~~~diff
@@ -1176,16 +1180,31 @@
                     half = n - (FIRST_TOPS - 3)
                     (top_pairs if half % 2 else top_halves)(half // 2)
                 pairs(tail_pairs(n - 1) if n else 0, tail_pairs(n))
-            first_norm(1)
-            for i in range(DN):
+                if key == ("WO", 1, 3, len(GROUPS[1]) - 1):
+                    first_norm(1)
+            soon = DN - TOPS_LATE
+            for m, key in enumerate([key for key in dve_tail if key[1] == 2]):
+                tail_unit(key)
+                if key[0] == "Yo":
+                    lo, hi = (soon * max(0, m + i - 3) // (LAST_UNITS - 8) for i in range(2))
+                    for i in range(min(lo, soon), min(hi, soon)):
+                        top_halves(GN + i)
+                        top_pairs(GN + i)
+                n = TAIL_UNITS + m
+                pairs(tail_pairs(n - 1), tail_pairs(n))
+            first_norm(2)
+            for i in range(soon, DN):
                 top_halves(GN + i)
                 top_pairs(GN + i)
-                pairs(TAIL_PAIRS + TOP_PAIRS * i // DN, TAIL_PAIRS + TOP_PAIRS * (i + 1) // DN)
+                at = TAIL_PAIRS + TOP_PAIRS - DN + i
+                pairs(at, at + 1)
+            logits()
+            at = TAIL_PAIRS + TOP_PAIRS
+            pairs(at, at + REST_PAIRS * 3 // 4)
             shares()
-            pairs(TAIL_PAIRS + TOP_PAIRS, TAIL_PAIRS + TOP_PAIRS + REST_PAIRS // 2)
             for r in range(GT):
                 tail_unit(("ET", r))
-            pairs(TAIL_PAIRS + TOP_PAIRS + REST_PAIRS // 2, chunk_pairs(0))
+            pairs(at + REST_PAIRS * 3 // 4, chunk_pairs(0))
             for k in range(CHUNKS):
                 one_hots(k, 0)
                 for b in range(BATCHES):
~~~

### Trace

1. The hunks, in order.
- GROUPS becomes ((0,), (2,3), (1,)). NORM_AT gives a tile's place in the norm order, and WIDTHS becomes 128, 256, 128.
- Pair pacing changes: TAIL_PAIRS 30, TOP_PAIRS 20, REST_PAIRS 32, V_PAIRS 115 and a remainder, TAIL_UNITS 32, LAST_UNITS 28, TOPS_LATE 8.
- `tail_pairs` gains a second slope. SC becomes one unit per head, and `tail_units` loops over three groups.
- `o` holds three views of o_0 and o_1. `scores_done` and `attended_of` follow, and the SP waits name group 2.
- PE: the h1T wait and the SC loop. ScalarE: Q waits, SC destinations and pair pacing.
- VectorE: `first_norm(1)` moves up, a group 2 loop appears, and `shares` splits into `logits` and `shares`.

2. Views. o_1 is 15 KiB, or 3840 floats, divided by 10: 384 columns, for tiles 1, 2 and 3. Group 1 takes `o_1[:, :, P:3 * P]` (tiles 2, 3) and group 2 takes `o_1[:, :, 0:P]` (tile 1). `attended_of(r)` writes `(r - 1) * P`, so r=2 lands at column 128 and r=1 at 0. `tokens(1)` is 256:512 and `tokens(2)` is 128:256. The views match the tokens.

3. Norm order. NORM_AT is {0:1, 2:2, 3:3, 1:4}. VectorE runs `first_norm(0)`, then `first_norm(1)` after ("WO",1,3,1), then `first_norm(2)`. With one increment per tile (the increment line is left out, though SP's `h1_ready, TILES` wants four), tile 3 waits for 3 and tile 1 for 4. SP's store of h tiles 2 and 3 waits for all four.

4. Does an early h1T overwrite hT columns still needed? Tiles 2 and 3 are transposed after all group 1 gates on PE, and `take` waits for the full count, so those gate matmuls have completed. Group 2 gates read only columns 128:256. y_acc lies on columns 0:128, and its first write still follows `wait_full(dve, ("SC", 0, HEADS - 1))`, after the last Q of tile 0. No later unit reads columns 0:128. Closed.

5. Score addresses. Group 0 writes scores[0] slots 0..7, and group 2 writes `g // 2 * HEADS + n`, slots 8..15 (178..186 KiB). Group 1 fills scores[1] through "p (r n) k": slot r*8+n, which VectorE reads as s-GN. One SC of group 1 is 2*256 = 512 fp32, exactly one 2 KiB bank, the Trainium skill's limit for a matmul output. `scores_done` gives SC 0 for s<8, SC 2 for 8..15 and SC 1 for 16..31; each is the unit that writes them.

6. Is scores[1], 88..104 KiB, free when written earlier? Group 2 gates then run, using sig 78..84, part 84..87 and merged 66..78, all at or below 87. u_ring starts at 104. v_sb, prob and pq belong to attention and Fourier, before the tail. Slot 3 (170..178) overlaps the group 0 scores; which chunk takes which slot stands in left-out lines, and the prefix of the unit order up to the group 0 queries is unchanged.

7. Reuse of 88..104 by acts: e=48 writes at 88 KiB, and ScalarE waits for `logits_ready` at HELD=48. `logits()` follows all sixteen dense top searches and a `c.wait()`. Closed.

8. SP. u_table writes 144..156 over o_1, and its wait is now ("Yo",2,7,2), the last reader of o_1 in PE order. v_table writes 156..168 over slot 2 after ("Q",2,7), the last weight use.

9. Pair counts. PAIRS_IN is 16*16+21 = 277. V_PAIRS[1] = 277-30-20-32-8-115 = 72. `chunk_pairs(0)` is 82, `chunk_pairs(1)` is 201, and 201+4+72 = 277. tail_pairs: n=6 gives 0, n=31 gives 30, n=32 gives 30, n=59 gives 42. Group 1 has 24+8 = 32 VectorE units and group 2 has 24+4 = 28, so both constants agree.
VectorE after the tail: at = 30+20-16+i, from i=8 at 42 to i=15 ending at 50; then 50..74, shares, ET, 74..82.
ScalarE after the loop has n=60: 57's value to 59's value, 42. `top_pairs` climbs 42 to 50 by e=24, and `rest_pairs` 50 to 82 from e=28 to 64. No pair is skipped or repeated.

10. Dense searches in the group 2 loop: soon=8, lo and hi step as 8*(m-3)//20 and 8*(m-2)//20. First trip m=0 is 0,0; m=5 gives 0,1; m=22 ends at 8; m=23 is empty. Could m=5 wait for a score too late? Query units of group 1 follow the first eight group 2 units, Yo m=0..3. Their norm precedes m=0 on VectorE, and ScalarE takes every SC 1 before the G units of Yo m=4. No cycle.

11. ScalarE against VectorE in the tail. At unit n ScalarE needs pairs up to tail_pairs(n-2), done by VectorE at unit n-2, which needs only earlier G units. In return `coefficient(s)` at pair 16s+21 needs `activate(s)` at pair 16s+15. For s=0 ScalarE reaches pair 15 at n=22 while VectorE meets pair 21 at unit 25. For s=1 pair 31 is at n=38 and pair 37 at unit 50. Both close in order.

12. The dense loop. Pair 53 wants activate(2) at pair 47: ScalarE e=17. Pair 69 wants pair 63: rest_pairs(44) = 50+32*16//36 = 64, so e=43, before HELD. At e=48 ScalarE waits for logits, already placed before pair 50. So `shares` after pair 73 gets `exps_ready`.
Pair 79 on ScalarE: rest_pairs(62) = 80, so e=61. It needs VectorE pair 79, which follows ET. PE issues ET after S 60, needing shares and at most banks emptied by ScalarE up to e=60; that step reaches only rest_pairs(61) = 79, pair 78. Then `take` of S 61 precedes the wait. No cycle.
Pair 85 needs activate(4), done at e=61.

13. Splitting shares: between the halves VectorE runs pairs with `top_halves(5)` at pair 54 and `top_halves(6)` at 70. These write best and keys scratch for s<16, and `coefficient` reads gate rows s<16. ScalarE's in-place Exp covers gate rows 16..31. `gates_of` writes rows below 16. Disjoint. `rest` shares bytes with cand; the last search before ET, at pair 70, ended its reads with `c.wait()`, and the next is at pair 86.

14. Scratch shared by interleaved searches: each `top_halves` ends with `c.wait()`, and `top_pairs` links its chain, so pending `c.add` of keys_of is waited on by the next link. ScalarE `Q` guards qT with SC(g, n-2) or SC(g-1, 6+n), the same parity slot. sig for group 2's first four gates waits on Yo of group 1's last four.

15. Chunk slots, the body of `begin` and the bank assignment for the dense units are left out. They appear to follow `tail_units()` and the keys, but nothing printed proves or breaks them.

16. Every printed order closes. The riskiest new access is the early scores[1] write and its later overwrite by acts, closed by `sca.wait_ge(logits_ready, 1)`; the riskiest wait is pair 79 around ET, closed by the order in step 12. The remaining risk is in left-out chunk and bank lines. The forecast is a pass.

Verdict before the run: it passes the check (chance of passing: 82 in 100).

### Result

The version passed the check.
★ ★ ★
Exercise description
Report, for the data above, every line in which the string "needs" appears.

Task output
11. ScalarE against VectorE in the tail. At unit n ScalarE needs pairs up to tail_pairs(n-2), done by VectorE at unit n-2, which needs only earlier G units. In return `coefficient(s)` at pair 16s+21 needs `activate(s)` at pair 16s+15. For s=0 ScalarE reaches pair 15 at n=22 while VectorE meets pair 21 at unit 25. For s=1 pair 31 is at n=38 and pair 37 at unit 50. Both close in order.
Pair 79 on ScalarE: rest_pairs(62) = 80, so e=61. It needs VectorE pair 79, which follows ET. PE issues ET after S 60, needing shares and at most banks emptied by ScalarE up to e=60; that step reaches only rest_pairs(61) = 79, pair 78. Then `take` of S 61 precedes the wait. No cycle.
Pair 85 needs activate(4), done at e=61.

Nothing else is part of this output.